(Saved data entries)
++++

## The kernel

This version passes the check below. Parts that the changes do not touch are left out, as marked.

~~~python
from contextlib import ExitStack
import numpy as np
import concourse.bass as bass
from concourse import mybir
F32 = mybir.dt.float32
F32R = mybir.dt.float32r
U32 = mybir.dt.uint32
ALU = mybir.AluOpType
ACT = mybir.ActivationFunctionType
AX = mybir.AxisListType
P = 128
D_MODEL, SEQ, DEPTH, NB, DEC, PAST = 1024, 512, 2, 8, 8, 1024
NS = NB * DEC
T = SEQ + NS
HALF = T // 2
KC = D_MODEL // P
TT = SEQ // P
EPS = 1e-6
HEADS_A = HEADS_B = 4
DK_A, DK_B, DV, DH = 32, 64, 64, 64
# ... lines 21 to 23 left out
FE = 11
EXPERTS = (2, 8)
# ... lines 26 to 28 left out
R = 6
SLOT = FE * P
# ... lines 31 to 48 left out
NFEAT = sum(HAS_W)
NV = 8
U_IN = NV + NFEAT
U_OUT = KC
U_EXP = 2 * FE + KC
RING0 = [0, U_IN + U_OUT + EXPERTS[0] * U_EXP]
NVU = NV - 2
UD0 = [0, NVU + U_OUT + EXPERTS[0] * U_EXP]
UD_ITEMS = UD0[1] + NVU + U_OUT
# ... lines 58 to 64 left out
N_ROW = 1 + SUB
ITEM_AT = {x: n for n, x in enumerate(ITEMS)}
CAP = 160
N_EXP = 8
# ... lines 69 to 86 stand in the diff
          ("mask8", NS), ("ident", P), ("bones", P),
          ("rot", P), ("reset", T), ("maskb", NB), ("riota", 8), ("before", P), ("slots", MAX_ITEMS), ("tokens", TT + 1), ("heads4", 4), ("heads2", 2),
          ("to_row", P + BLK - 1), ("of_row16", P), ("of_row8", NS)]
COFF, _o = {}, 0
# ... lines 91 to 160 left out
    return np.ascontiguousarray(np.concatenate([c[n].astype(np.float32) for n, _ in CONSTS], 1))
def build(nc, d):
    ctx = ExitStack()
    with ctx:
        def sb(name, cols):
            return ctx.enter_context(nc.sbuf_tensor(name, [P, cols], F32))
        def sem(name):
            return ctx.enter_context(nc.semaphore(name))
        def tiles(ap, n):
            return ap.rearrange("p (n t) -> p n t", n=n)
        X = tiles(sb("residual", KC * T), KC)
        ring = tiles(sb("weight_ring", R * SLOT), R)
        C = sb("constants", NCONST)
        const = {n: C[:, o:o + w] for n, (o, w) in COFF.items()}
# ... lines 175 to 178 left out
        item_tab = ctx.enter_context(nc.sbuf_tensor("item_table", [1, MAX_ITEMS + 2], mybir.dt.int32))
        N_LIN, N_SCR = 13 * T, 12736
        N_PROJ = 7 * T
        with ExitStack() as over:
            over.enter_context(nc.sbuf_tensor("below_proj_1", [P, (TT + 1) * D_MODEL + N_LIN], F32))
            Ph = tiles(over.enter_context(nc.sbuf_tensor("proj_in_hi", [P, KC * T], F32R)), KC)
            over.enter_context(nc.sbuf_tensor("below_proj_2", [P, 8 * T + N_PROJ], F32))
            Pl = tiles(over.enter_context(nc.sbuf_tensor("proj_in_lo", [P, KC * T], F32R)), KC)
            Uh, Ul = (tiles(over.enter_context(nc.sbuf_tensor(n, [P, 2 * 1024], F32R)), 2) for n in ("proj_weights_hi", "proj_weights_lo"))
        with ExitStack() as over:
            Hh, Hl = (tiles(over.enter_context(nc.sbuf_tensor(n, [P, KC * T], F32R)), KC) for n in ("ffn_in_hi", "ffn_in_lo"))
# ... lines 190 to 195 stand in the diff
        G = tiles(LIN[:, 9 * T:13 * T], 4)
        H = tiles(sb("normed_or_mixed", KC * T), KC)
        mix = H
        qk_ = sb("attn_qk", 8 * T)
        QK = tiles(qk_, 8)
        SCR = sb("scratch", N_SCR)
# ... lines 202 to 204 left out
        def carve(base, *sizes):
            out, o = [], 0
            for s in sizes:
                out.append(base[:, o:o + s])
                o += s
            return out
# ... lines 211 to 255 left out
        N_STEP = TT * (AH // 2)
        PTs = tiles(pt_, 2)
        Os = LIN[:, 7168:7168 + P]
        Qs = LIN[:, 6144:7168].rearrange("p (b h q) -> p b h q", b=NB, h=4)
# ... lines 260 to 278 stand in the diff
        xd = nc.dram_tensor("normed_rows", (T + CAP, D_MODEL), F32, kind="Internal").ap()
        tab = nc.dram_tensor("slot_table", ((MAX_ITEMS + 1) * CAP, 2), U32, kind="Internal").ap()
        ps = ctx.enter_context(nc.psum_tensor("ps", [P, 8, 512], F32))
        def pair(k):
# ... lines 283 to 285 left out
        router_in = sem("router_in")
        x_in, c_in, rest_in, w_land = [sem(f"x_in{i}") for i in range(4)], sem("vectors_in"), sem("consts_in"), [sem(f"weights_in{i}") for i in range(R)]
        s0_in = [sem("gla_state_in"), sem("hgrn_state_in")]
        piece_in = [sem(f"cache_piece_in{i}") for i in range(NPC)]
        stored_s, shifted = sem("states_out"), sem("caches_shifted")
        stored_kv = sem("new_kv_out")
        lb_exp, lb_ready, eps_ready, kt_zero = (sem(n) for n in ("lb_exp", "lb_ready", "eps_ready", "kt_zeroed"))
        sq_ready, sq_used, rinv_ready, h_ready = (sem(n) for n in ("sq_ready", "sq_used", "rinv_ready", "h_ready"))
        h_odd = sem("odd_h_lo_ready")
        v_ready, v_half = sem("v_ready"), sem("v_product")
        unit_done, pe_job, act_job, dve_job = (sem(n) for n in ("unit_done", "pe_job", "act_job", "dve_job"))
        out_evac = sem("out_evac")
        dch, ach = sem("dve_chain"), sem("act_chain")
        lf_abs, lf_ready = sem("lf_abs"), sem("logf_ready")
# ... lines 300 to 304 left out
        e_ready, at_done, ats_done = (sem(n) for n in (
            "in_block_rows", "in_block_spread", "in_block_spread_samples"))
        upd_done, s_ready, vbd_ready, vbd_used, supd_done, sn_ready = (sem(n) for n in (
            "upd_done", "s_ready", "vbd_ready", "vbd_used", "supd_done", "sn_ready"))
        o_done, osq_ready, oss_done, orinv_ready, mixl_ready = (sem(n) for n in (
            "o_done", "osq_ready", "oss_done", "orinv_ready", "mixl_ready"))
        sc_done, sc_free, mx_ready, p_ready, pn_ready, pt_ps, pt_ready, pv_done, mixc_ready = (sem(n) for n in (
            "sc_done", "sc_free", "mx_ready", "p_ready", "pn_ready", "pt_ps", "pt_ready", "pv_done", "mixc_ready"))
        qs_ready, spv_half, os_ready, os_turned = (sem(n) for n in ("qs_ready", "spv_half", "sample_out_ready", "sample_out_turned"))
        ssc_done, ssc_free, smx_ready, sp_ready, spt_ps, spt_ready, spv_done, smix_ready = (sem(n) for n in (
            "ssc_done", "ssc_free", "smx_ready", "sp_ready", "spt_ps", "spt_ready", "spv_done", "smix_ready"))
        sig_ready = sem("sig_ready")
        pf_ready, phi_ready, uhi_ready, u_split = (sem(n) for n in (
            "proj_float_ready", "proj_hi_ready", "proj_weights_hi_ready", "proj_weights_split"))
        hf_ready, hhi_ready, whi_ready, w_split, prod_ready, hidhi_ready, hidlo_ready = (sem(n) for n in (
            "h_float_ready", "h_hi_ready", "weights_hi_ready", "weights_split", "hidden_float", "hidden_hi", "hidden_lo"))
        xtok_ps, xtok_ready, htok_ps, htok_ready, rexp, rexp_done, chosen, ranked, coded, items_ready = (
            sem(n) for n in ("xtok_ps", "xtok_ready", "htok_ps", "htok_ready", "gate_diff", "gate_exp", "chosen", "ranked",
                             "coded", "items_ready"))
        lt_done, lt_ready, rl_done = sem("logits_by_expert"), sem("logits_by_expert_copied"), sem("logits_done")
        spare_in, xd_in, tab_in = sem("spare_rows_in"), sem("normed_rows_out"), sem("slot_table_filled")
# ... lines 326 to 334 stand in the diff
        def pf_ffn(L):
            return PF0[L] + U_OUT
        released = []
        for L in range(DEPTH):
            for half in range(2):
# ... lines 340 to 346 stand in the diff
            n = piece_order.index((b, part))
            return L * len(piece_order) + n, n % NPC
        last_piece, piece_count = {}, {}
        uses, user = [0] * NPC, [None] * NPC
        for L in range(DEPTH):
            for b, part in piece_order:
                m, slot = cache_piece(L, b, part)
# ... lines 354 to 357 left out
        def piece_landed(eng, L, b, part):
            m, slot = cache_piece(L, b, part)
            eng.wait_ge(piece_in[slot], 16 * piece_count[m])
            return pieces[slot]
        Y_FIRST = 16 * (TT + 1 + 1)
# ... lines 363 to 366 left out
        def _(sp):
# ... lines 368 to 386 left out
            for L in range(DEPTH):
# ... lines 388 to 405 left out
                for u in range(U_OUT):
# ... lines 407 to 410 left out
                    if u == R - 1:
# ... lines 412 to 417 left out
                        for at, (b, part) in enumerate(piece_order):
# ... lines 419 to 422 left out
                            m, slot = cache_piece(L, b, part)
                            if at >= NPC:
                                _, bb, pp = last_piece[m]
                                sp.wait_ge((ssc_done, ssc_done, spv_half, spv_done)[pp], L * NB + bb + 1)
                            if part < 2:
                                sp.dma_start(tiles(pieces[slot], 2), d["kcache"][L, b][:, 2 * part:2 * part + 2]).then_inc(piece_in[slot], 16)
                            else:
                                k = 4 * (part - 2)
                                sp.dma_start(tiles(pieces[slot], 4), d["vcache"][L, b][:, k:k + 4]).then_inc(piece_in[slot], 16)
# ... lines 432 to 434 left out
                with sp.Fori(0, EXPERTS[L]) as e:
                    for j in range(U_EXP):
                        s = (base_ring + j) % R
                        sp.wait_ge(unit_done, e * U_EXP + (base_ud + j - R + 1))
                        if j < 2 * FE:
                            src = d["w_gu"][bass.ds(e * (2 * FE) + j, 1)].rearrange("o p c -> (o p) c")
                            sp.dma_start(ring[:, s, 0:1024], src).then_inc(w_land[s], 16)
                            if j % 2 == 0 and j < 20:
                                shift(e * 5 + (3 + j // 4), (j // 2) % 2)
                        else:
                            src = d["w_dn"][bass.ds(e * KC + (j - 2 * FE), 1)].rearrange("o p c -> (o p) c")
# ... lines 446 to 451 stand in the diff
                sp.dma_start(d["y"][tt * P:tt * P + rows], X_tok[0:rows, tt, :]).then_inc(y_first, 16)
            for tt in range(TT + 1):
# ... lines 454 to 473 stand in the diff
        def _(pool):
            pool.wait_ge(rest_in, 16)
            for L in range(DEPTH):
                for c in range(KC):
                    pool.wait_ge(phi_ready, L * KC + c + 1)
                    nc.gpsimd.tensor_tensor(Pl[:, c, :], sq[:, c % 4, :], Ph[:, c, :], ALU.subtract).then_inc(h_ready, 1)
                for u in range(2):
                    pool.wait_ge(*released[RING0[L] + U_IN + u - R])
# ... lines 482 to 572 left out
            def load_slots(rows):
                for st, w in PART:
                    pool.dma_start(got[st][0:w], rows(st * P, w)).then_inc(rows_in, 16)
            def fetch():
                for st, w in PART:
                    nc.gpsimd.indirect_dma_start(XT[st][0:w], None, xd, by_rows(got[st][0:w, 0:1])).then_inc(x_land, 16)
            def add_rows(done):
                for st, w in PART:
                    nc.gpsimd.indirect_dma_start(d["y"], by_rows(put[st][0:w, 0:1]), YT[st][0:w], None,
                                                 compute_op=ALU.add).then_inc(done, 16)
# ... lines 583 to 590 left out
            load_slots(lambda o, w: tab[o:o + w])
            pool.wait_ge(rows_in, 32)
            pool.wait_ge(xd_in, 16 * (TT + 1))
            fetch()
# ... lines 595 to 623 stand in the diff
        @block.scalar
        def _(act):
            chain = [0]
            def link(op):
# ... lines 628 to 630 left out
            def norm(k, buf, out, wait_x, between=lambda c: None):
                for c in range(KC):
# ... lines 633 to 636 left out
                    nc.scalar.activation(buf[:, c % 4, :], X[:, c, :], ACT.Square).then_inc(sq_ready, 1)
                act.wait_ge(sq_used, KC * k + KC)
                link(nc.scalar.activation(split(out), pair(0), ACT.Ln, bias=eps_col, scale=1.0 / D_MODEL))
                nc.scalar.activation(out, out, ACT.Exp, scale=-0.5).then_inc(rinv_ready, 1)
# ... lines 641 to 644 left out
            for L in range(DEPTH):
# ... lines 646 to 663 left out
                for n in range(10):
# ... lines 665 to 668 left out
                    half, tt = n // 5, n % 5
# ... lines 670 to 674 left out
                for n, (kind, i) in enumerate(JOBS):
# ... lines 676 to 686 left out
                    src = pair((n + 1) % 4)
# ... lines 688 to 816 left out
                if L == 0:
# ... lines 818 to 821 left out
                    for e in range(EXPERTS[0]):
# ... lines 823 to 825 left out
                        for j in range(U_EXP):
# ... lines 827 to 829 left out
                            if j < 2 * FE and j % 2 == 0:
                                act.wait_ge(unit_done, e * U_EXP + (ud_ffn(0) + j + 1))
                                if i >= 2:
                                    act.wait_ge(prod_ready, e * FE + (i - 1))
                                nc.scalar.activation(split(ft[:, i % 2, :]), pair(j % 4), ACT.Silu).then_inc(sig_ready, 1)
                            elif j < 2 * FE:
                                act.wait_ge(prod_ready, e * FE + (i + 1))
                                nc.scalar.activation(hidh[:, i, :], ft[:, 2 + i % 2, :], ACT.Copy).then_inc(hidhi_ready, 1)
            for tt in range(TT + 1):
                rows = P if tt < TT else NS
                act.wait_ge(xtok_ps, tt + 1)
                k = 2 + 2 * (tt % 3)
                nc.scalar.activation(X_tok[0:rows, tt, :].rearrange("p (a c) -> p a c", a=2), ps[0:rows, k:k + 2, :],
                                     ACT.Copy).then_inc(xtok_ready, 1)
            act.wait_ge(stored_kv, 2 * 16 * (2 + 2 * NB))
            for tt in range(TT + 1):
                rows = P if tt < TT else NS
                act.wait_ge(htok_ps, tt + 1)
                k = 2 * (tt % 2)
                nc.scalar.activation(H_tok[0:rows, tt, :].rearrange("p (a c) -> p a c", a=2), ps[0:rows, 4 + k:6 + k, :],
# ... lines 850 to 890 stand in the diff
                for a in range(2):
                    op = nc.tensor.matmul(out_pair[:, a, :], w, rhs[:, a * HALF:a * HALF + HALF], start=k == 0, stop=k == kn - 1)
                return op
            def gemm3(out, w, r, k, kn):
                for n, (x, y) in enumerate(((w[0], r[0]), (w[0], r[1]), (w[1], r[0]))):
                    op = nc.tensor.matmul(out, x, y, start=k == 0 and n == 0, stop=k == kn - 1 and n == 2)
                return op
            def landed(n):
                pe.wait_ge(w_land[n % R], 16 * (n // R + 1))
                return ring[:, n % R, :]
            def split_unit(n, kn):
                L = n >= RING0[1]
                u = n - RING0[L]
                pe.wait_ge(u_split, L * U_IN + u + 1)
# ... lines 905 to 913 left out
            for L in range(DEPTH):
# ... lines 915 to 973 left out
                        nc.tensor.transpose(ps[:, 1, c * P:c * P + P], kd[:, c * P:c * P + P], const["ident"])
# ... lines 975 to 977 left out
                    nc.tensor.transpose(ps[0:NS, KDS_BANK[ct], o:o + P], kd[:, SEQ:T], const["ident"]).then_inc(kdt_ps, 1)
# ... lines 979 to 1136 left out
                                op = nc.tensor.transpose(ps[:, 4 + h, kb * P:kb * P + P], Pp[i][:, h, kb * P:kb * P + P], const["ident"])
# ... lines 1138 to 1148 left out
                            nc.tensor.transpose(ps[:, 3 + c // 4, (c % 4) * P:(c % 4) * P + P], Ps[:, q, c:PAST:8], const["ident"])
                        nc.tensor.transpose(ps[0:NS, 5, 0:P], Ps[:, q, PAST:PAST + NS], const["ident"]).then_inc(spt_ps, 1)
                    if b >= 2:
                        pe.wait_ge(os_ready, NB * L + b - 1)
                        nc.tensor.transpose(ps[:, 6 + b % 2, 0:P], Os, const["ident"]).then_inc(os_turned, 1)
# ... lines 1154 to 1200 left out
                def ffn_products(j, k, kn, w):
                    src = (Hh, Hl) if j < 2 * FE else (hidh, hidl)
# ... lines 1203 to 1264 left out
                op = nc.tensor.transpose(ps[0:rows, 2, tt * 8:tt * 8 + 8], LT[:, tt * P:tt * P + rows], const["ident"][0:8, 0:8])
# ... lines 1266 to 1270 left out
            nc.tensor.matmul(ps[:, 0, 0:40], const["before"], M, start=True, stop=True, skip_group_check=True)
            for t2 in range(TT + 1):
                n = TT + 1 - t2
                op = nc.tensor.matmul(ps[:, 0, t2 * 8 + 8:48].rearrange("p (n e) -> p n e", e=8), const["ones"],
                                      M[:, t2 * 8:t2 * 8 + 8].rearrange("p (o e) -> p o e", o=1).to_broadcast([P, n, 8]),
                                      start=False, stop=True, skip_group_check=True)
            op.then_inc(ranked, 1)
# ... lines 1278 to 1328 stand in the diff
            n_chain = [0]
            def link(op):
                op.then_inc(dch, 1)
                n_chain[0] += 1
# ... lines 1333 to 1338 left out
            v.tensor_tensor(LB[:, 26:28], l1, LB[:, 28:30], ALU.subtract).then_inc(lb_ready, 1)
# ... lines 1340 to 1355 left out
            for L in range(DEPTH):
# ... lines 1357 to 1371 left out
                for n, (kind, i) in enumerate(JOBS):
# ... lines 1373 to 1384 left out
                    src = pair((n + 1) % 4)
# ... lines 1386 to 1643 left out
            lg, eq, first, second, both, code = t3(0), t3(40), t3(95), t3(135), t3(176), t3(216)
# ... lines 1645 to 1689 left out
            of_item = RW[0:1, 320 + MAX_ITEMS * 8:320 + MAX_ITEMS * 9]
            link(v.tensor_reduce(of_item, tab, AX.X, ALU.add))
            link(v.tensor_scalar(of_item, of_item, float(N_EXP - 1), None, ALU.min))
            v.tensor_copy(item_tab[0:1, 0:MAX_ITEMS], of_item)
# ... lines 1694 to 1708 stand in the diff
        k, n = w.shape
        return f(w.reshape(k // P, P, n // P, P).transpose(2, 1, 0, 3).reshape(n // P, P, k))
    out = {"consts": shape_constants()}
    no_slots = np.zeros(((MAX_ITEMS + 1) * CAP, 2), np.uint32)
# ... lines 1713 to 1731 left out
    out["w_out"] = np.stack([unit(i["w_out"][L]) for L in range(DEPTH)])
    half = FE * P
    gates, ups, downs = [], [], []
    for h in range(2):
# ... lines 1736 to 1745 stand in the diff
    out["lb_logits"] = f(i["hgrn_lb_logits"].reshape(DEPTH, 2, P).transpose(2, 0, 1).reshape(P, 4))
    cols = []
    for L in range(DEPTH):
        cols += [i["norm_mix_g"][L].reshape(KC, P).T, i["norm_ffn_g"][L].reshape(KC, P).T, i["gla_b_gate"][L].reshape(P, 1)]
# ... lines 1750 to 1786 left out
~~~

++++

• _To do_:
Among the records above, repeat exactly the line with "op = nc.tensor.transpose(ps[0:rows, 2, tt", the line with "n = TT + 1 - t2", and every line in between, and only those.

• _Response to this exercise_:
                op = nc.tensor.transpose(ps[0:rows, 2, tt * 8:tt * 8 + 8], LT[:, tt * P:tt * P + rows], const["ident"][0:8, 0:8])
# ... lines 1266 to 1270 left out
            nc.tensor.matmul(ps[:, 0, 0:40], const["before"], M, start=True, stop=True, skip_group_check=True)
            for t2 in range(TT + 1):
                n = TT + 1 - t2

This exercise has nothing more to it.